What you need to do: Given the records below, pull every line with the word "four" into the answer.

Source information:
[Start of Attachment]

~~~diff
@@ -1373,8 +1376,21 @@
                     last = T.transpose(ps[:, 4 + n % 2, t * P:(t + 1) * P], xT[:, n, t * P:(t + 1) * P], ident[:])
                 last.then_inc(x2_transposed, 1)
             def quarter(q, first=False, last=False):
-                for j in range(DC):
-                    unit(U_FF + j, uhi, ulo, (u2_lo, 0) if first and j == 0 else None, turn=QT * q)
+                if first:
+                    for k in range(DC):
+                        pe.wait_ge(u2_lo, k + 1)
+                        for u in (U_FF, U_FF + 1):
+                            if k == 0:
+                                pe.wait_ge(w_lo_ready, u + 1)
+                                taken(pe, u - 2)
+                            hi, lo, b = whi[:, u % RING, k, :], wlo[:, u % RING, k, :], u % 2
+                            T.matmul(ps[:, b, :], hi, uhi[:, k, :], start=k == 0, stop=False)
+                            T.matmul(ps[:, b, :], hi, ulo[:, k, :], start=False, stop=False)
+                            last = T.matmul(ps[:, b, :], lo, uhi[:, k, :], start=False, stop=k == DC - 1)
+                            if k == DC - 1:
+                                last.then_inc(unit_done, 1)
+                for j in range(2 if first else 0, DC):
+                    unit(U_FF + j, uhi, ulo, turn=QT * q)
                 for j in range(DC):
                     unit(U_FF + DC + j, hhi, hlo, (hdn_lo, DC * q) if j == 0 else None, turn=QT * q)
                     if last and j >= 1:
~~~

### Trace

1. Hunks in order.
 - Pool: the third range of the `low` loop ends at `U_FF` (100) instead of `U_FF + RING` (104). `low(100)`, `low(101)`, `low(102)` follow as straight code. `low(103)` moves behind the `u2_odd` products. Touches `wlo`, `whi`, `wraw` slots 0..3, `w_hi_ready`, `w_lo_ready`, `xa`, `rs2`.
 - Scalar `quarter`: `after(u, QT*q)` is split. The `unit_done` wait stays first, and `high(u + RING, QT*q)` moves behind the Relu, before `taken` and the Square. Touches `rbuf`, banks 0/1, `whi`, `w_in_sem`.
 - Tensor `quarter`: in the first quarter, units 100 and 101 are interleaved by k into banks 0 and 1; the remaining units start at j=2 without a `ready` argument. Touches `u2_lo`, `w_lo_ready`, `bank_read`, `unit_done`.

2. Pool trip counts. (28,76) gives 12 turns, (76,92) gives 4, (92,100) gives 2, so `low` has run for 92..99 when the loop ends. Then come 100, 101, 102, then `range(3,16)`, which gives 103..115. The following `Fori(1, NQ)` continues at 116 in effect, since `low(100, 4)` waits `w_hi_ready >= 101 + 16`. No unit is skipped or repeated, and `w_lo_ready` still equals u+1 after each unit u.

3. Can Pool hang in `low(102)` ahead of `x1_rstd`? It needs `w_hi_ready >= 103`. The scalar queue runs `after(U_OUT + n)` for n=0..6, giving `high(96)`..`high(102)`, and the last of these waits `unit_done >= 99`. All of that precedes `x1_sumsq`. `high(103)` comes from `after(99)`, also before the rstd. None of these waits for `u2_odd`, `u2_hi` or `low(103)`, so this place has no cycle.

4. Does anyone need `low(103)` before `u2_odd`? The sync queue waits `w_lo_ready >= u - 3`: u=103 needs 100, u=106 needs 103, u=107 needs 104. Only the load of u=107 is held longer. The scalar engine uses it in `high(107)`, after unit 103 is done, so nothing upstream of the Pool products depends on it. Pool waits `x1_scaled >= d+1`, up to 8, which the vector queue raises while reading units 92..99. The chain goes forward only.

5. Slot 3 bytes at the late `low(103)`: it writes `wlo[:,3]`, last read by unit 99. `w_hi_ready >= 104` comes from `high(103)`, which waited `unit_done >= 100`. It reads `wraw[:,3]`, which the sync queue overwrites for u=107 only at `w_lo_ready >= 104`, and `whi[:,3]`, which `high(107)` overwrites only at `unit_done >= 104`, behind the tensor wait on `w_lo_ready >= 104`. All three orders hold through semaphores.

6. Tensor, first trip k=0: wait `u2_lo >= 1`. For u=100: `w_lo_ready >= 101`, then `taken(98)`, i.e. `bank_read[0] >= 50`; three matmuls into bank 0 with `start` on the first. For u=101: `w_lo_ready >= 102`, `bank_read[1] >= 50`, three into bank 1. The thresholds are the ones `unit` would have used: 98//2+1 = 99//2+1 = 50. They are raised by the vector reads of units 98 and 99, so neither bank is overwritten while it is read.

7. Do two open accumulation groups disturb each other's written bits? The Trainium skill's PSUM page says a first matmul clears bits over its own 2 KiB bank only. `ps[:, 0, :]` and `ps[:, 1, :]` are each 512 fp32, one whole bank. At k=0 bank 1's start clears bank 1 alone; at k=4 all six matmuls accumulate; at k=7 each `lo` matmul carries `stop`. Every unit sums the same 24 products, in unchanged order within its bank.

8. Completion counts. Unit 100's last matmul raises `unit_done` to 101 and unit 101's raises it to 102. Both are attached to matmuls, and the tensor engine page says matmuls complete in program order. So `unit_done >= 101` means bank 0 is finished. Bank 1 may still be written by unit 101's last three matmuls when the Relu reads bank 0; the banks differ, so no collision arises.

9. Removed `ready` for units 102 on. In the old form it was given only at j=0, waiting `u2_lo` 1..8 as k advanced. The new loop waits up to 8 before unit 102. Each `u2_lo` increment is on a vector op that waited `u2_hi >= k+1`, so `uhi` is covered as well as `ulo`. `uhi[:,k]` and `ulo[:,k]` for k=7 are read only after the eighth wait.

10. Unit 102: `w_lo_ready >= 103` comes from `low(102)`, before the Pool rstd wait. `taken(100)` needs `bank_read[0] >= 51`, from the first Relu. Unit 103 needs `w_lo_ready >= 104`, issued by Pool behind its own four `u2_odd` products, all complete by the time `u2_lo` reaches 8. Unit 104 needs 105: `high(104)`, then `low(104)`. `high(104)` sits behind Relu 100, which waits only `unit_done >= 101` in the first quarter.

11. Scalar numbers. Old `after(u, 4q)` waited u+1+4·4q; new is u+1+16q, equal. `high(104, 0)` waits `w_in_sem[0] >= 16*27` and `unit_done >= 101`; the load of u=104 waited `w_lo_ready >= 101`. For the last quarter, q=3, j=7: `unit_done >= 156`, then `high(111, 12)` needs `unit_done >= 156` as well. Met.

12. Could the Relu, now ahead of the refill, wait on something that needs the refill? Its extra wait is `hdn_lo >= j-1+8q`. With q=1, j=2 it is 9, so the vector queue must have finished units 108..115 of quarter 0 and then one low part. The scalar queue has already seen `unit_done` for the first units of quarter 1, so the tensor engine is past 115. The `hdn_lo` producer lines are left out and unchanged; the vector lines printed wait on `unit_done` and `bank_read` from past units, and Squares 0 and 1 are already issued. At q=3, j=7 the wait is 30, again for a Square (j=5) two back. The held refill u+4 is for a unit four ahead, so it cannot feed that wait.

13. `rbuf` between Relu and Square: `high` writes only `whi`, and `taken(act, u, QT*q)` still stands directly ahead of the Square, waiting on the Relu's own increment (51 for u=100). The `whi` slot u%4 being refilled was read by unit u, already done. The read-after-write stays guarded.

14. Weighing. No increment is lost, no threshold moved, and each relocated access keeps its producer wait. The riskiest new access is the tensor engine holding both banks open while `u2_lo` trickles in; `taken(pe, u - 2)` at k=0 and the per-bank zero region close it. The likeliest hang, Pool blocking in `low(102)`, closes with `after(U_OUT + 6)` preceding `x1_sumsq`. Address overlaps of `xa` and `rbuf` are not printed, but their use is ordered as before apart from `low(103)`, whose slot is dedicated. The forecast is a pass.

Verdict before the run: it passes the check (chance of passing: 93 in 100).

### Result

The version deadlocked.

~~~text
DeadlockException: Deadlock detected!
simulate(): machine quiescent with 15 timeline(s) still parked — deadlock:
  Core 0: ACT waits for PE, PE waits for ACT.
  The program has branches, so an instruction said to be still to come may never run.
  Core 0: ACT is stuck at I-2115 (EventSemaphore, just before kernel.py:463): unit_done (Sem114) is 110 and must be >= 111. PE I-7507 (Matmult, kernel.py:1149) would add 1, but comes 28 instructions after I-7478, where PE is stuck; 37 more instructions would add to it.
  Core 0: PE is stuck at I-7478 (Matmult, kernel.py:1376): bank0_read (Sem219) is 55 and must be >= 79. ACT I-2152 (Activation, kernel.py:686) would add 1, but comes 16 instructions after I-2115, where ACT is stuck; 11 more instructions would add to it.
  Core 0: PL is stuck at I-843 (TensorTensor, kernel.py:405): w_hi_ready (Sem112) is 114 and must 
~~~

[End of Attachment]

Solved problem:
10. Unit 102: `w_lo_ready >= 103` comes from `low(102)`, before the Pool rstd wait. `taken(100)` needs `bank_read[0] >= 51`, from the first Relu. Unit 103 needs `w_lo_ready >= 104`, issued by Pool behind its own four `u2_odd` products, all complete by the time `u2_lo` reaches 8. Unit 104 needs 105: `high(104)`, then `low(104)`. `high(104)` sits behind Relu 100, which waits only `unit_done >= 101` in the first quarter.
12. Could the Relu, now ahead of the refill, wait on something that needs the refill? Its extra wait is `hdn_lo >= j-1+8q`. With q=1, j=2 it is 9, so the vector queue must have finished units 108..115 of quarter 0 and then one low part. The scalar queue has already seen `unit_done` for the first units of quarter 1, so the tensor engine is past 115. The `hdn_lo` producer lines are left out and unchanged; the vector lines printed wait on `unit_done` and `bank_read` from past units, and Squares 0 and 1 are already issued. At q=3, j=7 the wait is 30, again for a Square (j=5) two back. The held refill u+4 is for a unit four ahead, so it cannot feed that wait.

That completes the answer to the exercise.